• TASK GOAL:
When the string "become" is part of a line below, that line should be copied.
------ PROVIDED RECORDS ------
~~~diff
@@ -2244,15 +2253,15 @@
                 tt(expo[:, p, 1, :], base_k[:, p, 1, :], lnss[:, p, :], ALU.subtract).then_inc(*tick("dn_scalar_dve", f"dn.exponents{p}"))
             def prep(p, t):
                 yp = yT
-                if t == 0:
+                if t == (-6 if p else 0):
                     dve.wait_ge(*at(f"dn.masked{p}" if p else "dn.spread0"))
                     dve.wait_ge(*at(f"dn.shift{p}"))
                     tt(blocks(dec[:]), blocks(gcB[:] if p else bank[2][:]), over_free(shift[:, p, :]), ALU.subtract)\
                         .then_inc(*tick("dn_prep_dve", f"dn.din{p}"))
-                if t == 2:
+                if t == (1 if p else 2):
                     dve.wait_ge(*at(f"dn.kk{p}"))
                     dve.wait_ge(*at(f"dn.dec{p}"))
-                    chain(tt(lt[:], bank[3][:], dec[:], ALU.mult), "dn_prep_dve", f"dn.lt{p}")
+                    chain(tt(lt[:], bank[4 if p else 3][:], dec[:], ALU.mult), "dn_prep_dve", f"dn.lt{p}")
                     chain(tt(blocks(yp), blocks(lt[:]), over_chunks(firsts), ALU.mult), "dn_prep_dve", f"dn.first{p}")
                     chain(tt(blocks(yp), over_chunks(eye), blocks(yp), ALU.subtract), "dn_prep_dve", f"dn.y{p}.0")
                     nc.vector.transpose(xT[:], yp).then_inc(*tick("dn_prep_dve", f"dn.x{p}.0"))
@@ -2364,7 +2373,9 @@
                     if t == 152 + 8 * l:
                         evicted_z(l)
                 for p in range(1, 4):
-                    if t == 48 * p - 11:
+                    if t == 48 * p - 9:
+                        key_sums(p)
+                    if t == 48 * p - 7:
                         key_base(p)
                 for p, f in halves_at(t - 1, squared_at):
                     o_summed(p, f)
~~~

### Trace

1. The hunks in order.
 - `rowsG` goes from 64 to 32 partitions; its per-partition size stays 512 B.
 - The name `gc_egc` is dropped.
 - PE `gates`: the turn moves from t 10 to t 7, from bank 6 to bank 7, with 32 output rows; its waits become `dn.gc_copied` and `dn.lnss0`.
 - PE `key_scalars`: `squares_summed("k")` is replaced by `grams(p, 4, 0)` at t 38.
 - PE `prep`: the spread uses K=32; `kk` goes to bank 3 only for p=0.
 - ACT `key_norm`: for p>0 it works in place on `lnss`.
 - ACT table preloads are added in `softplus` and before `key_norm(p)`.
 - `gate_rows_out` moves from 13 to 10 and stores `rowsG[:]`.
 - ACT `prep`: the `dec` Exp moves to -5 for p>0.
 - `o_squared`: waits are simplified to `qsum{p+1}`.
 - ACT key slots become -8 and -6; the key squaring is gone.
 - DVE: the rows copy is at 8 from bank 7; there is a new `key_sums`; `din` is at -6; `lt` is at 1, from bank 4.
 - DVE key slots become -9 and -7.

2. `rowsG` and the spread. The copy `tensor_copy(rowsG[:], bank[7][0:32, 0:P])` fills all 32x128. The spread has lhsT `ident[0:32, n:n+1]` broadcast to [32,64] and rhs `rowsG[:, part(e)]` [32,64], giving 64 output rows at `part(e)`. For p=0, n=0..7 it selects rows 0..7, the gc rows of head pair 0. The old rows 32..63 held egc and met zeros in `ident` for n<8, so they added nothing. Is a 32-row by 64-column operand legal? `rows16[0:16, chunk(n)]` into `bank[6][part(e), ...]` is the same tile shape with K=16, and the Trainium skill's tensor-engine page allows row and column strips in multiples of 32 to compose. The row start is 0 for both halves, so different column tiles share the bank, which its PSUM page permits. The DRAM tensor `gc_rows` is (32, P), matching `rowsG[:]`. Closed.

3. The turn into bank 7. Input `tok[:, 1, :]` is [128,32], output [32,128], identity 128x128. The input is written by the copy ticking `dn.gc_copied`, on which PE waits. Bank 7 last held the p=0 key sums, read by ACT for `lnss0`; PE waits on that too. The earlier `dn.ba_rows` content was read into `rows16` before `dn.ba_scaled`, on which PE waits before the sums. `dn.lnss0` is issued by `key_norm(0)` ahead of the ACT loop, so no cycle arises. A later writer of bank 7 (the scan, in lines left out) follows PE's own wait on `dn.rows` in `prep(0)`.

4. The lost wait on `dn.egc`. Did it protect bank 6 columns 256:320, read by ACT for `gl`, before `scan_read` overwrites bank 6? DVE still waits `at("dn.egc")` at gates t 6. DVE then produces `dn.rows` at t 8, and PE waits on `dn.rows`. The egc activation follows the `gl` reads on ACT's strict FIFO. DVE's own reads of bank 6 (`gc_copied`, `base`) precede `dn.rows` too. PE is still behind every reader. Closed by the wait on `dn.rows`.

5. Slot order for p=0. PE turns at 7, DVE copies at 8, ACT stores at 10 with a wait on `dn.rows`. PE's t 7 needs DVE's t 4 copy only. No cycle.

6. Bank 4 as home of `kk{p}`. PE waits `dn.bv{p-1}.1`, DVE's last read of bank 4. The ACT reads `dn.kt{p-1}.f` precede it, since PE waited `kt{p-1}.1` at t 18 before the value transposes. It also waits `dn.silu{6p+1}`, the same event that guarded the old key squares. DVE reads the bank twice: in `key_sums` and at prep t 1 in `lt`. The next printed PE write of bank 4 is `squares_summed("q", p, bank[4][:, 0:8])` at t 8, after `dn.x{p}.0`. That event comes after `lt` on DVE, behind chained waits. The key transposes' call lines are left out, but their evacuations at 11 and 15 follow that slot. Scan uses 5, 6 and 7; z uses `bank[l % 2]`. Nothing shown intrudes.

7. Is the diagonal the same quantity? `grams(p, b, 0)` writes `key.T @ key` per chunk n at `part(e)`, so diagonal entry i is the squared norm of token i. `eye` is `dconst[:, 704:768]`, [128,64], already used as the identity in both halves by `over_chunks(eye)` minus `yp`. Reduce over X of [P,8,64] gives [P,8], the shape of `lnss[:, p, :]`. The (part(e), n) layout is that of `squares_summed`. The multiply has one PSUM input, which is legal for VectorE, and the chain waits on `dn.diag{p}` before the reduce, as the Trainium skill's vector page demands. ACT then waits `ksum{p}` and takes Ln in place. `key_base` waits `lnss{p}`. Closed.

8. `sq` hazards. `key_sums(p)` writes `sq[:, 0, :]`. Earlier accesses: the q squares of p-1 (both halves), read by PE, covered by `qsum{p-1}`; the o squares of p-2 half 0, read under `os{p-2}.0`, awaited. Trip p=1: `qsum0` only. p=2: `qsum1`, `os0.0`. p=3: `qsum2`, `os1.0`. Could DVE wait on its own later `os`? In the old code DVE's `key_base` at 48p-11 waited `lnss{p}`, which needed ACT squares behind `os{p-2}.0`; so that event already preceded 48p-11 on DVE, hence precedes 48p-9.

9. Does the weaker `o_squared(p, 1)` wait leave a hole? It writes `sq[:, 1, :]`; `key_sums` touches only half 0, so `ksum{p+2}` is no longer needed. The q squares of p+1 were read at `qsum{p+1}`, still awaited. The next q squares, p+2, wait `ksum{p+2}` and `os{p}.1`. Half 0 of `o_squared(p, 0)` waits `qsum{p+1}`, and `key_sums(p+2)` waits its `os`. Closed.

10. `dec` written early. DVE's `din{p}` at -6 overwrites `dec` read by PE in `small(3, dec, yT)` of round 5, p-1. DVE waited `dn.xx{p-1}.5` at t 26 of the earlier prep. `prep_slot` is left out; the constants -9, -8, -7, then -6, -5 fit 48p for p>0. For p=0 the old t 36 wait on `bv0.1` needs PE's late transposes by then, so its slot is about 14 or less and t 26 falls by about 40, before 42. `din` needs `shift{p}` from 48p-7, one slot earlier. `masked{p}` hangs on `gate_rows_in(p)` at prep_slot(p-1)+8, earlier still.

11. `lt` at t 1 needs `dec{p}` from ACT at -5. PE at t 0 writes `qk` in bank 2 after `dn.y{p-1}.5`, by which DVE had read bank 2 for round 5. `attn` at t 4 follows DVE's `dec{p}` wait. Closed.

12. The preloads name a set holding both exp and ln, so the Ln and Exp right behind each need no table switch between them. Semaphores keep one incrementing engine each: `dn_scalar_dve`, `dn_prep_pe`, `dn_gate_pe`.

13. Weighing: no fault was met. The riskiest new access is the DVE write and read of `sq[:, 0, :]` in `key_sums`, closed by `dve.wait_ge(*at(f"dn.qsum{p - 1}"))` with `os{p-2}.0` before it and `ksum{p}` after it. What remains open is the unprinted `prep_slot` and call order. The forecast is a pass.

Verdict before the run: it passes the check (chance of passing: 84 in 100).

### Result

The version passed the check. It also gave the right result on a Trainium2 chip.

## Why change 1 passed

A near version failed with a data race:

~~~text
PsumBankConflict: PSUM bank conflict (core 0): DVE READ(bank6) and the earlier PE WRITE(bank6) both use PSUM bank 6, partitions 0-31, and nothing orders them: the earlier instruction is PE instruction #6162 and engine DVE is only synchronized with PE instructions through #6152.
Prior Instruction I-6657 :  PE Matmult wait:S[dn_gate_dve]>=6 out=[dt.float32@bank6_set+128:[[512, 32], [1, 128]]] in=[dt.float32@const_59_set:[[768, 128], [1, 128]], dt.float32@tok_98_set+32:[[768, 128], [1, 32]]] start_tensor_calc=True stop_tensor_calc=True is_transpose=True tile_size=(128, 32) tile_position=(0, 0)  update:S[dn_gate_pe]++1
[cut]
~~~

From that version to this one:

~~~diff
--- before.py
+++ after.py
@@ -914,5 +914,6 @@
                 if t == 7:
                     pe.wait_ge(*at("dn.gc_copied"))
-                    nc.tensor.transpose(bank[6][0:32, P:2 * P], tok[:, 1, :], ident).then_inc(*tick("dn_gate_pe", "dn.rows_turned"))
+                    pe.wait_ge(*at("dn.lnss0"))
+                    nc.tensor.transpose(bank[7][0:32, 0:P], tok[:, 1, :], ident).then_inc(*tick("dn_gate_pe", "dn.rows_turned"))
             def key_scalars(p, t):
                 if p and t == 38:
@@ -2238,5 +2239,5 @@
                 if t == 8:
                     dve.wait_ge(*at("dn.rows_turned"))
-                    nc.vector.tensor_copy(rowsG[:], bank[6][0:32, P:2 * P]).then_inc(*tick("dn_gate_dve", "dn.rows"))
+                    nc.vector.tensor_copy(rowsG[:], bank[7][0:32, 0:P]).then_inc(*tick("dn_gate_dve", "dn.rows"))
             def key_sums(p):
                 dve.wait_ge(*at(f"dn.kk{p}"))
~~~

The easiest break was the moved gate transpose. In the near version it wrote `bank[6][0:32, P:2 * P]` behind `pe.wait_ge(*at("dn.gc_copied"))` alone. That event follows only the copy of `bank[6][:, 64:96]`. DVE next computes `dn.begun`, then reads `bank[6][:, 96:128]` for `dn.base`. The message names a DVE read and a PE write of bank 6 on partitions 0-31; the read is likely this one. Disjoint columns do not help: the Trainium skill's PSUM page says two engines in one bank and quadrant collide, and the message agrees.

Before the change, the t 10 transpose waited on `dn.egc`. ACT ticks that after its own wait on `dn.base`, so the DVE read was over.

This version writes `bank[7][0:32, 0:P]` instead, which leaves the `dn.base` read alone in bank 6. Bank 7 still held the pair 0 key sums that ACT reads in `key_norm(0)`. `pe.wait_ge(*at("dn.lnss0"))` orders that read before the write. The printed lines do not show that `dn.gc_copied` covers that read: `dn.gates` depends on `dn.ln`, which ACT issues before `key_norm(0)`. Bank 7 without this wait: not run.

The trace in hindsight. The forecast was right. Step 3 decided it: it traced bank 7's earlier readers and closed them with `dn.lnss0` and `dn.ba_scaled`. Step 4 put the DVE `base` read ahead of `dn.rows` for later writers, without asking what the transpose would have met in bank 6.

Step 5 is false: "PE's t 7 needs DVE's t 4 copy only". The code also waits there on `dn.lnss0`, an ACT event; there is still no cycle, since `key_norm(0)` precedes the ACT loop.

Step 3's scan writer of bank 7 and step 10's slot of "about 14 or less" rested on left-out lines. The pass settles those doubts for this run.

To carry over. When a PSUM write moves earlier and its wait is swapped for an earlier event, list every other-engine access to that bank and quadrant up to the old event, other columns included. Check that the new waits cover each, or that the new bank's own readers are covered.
------
• YOUR RESPONSE:
 - PE `gates`: the turn moves from t 10 to t 7, from bank 6 to bank 7, with 32 output rows; its waits become `dn.gc_copied` and `dn.lnss0`.
 - ACT key slots become -8 and -6; the key squaring is gone.
 - DVE key slots become -9 and -7.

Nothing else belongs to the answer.